**PROBLEM**
Across the listing below, count the lines that mention the string "activation". Reply with the figure only.

**INPUT DATA**
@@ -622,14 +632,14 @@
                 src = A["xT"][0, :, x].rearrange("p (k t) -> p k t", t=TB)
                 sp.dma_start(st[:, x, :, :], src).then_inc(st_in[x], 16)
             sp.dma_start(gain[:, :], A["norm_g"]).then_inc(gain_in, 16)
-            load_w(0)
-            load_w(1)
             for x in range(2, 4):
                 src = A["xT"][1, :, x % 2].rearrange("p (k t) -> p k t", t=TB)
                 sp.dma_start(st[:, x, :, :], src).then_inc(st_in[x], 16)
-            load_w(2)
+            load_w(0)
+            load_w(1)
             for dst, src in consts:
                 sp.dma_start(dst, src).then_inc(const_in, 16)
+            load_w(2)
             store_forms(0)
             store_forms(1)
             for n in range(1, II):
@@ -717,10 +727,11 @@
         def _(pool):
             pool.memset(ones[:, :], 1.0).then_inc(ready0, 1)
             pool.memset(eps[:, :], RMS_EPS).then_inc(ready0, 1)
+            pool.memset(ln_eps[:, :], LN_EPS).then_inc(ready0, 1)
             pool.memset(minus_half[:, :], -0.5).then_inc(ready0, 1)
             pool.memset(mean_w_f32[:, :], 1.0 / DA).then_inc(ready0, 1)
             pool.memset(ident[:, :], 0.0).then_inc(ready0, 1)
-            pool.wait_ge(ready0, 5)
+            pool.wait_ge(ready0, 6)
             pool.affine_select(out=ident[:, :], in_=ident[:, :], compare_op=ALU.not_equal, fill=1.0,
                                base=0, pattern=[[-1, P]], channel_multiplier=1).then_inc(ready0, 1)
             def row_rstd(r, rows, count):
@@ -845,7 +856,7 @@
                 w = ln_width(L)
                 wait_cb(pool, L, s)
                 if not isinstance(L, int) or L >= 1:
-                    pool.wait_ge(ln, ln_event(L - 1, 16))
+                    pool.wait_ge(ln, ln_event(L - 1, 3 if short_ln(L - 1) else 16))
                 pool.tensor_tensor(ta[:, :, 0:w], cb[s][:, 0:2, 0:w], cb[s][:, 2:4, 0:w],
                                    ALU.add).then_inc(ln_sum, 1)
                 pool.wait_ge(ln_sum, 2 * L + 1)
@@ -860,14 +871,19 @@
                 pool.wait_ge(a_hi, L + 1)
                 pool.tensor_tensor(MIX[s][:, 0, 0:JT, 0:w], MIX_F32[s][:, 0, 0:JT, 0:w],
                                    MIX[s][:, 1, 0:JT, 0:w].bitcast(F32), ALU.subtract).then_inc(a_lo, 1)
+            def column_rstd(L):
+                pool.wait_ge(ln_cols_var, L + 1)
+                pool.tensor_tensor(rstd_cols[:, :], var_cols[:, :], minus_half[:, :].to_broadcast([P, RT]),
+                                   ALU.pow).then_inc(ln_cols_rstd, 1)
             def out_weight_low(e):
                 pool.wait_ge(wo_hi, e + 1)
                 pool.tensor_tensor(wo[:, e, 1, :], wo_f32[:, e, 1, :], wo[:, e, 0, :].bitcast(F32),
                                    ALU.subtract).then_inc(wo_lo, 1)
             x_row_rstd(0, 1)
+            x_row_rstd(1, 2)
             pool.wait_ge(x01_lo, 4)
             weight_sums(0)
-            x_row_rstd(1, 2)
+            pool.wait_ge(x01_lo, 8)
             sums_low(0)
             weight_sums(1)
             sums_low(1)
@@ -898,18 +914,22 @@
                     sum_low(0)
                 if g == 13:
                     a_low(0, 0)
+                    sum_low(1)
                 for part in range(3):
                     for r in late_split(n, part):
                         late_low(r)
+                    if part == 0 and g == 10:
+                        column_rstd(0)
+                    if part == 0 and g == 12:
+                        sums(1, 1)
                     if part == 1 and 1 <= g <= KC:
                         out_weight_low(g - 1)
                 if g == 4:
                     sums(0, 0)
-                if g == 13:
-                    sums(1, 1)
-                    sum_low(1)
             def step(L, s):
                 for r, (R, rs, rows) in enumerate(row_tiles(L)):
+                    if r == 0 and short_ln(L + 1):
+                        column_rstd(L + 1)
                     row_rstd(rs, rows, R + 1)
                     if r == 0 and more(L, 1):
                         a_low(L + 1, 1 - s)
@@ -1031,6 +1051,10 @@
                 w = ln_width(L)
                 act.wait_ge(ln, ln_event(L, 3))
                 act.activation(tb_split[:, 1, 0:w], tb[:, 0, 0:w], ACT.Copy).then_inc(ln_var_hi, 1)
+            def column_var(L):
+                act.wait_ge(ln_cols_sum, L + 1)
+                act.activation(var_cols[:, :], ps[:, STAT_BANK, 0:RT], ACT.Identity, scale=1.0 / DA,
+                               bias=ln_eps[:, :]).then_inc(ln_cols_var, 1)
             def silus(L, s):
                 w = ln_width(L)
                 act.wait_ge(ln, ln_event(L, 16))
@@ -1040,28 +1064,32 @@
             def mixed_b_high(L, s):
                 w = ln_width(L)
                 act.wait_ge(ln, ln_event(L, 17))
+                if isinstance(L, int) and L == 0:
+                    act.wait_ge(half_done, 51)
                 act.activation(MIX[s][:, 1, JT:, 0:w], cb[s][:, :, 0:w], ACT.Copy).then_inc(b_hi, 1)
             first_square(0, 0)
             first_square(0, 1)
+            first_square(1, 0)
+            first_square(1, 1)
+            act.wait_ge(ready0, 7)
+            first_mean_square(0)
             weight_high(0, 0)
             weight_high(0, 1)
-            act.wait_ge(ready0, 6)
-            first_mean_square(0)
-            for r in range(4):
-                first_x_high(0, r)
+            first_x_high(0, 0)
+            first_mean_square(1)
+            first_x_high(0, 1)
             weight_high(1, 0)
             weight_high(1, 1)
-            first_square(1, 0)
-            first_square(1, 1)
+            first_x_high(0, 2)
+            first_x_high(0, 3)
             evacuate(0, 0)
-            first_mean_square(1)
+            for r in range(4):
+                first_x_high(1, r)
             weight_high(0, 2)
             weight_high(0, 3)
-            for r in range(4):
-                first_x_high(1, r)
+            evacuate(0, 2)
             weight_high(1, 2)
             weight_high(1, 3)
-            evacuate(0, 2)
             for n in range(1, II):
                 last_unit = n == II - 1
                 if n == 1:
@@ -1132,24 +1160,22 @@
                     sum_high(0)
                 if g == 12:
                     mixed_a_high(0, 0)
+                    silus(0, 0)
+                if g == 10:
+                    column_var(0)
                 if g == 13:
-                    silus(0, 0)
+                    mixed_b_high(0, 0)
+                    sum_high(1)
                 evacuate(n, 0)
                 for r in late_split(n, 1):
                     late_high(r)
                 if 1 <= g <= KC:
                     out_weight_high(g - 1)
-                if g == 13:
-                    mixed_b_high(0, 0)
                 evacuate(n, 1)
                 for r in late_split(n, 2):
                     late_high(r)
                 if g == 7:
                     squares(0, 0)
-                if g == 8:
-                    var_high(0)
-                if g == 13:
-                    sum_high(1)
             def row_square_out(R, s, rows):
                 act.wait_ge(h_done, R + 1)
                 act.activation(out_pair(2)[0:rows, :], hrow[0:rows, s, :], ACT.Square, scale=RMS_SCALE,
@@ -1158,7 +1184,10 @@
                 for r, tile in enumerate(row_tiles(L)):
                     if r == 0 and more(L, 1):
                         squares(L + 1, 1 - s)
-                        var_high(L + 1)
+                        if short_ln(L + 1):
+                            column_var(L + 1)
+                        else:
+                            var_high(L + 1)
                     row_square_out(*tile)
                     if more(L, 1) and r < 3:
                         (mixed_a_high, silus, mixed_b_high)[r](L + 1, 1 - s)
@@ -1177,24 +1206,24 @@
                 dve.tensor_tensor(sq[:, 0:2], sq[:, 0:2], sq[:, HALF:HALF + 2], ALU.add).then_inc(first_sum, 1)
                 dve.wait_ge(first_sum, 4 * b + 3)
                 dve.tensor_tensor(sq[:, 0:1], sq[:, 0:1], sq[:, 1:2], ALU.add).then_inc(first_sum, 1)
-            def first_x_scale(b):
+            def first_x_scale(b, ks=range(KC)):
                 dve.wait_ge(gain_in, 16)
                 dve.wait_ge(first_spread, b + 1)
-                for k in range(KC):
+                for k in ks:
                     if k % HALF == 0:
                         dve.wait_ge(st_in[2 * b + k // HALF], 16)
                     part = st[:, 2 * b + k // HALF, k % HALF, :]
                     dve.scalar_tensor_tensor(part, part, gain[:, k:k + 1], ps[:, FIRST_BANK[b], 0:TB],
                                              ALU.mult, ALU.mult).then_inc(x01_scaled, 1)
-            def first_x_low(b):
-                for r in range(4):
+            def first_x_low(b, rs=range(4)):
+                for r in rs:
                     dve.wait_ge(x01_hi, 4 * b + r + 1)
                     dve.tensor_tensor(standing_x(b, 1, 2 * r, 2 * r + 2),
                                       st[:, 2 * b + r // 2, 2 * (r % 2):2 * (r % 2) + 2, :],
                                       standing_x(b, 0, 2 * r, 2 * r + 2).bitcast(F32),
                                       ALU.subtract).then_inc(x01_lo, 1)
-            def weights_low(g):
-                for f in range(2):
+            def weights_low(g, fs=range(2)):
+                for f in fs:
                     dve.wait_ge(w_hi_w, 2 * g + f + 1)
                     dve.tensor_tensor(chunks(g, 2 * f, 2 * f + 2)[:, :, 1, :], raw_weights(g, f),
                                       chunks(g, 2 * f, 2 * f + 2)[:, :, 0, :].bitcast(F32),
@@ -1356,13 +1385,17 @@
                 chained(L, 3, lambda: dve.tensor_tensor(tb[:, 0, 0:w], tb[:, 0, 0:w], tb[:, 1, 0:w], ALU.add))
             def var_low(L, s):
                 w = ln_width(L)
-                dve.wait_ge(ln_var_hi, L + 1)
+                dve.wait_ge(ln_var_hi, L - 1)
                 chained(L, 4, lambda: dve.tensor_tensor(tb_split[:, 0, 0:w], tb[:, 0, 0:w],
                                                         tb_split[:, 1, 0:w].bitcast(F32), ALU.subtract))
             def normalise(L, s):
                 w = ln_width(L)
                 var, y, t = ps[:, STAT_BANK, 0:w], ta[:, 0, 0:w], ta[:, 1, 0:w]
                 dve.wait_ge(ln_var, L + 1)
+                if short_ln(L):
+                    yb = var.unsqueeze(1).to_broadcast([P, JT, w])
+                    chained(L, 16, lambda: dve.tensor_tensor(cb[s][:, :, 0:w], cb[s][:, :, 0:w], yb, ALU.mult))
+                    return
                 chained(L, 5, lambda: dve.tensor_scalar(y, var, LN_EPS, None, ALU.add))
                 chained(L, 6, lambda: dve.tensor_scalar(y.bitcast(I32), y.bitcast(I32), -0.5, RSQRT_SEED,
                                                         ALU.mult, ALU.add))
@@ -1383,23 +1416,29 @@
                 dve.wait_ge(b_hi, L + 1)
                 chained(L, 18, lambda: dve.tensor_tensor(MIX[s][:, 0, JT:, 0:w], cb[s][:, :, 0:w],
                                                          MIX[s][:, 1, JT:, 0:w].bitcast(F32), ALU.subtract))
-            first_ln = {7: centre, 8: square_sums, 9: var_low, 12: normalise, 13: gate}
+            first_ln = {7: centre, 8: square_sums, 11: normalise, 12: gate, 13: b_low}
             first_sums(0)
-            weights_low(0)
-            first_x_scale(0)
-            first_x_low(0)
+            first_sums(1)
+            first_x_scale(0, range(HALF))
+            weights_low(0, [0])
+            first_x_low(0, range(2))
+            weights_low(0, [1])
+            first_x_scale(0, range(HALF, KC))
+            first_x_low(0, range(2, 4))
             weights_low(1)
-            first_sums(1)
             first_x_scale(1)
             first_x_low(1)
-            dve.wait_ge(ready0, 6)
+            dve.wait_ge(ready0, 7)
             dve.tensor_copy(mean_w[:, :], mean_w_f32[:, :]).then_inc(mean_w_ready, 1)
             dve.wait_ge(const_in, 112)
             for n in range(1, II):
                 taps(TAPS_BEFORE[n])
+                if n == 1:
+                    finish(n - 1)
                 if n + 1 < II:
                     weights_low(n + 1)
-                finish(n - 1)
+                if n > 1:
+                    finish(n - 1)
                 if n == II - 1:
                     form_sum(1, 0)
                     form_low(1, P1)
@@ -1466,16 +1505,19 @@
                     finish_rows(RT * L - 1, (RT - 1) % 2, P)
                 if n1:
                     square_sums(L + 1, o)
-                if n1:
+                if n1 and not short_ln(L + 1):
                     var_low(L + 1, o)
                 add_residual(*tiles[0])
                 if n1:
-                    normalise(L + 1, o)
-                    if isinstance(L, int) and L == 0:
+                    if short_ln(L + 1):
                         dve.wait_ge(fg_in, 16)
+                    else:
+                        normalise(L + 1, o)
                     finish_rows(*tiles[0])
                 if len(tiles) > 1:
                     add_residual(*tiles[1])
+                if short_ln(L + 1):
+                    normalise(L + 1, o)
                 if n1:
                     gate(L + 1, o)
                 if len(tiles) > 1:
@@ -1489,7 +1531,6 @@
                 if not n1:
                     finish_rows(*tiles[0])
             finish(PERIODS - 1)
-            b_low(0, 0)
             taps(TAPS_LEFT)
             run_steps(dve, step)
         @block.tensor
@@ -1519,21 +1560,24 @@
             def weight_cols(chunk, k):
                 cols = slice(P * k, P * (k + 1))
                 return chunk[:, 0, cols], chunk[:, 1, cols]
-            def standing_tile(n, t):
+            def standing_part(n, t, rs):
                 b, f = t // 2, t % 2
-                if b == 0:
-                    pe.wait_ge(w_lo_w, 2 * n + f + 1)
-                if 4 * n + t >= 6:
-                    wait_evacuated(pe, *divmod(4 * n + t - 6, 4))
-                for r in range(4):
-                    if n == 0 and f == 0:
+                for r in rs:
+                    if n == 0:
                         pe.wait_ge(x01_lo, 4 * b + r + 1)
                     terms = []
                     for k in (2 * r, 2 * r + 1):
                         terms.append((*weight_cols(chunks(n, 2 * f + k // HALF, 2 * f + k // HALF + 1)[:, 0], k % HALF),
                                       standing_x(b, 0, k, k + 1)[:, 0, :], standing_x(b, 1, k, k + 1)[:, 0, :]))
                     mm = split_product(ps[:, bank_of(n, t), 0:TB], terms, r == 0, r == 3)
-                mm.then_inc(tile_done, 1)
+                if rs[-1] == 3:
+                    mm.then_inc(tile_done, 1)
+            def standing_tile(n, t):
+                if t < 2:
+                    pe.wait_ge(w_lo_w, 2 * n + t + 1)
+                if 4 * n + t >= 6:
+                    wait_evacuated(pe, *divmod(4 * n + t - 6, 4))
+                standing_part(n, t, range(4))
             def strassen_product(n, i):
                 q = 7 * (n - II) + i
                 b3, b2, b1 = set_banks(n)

**FINISHED TASK**
4